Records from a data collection
· · · · ·

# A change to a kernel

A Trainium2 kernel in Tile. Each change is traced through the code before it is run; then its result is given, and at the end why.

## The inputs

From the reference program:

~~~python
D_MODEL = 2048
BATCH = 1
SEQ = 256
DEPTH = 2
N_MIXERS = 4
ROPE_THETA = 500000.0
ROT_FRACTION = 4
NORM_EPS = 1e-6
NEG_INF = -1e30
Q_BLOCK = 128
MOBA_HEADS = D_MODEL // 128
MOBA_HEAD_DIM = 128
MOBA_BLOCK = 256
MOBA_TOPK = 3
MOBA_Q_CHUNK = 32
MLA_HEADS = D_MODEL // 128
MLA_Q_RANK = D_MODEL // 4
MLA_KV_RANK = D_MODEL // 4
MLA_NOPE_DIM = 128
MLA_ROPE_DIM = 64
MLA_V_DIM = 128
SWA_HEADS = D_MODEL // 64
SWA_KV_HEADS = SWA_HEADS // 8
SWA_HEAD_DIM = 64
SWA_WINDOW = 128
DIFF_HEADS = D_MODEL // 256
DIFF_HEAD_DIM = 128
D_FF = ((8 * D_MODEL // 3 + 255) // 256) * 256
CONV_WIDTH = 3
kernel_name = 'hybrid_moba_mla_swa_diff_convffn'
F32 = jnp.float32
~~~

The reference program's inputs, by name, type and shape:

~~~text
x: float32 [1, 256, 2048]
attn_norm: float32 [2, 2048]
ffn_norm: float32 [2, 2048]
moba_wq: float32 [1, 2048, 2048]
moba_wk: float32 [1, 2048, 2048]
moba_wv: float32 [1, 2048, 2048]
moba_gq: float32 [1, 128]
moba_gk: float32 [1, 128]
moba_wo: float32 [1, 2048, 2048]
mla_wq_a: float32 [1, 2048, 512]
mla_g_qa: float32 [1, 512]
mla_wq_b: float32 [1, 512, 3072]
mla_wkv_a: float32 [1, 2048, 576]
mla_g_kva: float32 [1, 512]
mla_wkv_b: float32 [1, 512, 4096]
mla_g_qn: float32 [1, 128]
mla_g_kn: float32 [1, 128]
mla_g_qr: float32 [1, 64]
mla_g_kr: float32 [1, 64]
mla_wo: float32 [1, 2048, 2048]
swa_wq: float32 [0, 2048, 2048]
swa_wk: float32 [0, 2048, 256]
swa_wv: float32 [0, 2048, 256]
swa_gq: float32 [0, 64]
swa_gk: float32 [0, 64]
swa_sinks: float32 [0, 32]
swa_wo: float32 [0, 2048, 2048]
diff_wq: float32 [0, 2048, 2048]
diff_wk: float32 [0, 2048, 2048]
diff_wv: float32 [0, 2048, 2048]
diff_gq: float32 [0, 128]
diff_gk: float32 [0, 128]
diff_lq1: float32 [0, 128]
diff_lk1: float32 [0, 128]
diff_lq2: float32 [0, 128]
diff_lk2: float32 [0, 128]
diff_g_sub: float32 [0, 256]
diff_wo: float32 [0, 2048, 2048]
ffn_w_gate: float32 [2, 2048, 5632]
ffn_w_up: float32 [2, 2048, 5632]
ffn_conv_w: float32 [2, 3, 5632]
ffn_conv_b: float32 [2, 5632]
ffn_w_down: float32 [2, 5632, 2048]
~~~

· · · · ·

An answer is complete only when it holds every line above containing the string "reference".

From the reference program:
The reference program's inputs, by name, type and shape:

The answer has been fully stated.